◆ Task to carry out
For the entries below, count the lines containing "goes" and give only that number.

(Source records)
· · · · ·

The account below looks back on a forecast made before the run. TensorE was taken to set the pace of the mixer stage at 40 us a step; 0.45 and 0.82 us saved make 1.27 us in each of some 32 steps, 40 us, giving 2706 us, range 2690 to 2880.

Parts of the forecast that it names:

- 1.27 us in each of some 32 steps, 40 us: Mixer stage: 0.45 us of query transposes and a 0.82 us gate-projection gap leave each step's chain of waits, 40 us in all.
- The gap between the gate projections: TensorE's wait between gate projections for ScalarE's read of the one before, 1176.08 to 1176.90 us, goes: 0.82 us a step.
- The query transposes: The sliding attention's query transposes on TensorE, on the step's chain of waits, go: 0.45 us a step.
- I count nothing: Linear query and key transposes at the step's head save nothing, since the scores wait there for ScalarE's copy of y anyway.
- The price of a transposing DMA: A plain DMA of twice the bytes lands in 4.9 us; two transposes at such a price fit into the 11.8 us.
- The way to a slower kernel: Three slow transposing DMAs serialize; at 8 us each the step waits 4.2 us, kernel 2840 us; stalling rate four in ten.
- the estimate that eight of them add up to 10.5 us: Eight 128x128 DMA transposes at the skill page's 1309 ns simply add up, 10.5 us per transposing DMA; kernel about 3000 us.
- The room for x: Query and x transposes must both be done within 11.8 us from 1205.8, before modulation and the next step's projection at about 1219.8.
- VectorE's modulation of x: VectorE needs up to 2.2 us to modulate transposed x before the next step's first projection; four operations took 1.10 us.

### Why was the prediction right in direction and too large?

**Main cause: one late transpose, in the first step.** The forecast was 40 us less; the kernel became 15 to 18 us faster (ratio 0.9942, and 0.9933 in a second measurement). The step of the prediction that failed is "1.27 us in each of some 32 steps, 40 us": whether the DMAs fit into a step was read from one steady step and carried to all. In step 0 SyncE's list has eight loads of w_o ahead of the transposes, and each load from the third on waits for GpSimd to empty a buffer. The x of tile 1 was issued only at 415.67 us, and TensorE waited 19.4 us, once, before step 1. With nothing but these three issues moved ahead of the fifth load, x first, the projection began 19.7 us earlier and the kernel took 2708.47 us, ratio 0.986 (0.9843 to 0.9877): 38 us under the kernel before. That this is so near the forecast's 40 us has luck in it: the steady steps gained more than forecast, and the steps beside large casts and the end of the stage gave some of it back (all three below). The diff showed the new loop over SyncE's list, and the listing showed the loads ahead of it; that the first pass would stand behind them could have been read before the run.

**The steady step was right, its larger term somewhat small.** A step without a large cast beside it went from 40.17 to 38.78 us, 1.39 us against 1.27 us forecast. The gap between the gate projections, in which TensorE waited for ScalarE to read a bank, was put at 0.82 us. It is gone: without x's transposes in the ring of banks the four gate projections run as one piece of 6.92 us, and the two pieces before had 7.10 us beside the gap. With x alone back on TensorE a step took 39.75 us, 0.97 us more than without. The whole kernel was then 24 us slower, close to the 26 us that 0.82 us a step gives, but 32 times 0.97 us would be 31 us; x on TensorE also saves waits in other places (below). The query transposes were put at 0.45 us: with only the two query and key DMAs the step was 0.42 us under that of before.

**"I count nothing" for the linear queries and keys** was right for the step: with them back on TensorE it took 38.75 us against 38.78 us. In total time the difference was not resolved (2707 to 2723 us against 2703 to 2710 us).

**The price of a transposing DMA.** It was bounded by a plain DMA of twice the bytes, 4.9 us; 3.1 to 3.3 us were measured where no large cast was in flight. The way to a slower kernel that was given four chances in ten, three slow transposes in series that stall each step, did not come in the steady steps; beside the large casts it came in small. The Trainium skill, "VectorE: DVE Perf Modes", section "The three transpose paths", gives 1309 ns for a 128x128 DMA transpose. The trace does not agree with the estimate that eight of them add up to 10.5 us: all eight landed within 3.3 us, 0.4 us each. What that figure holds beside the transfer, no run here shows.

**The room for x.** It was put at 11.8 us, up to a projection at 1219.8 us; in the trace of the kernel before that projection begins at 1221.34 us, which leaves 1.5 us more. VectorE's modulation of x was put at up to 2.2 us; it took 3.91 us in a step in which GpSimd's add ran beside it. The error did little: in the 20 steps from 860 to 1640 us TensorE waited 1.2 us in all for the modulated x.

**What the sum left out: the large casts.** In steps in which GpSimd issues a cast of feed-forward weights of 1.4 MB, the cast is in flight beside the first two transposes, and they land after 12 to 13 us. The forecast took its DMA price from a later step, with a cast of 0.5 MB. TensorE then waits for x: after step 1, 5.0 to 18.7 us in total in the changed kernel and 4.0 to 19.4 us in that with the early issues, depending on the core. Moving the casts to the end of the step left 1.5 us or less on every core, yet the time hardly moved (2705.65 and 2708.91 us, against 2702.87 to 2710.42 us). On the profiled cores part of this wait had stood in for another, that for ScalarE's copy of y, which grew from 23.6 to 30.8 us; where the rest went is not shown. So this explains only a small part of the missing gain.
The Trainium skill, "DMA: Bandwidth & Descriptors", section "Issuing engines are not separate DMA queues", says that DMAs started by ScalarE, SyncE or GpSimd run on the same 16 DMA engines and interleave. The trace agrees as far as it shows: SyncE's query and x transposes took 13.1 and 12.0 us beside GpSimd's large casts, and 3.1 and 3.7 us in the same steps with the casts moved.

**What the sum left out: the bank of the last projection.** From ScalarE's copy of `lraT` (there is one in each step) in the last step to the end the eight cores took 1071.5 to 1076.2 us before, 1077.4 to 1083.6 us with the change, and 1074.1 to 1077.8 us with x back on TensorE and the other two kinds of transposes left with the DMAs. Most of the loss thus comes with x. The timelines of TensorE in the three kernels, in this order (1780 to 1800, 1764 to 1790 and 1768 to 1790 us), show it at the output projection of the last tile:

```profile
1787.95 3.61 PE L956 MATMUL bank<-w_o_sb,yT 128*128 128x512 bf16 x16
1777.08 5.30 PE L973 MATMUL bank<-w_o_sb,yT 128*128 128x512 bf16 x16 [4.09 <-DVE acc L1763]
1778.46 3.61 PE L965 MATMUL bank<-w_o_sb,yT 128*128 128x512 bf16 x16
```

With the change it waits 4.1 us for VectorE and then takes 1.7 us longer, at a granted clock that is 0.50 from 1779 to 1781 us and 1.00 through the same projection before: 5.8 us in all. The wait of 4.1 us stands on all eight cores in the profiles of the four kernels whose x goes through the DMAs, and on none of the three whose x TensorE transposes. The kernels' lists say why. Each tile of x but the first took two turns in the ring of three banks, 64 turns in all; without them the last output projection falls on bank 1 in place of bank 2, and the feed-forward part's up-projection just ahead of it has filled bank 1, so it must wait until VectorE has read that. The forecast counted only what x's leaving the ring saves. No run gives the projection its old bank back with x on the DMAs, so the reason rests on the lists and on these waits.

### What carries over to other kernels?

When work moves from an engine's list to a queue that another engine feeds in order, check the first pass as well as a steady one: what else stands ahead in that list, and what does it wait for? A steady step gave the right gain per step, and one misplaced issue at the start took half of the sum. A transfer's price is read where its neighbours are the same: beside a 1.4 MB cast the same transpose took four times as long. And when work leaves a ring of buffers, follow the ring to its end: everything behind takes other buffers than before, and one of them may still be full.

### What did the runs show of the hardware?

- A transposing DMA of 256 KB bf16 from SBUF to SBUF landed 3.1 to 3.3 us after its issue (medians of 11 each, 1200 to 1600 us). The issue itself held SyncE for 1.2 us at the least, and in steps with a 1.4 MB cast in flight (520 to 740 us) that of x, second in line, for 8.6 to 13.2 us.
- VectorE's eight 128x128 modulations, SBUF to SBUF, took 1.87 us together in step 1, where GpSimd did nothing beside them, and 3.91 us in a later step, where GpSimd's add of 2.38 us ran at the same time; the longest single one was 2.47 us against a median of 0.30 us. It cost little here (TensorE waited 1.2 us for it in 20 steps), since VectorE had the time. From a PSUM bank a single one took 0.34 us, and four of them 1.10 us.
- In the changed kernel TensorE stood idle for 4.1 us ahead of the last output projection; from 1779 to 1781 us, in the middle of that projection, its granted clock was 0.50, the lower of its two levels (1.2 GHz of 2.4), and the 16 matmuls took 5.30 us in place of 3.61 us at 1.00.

· · · · ·

◆ Answer section
2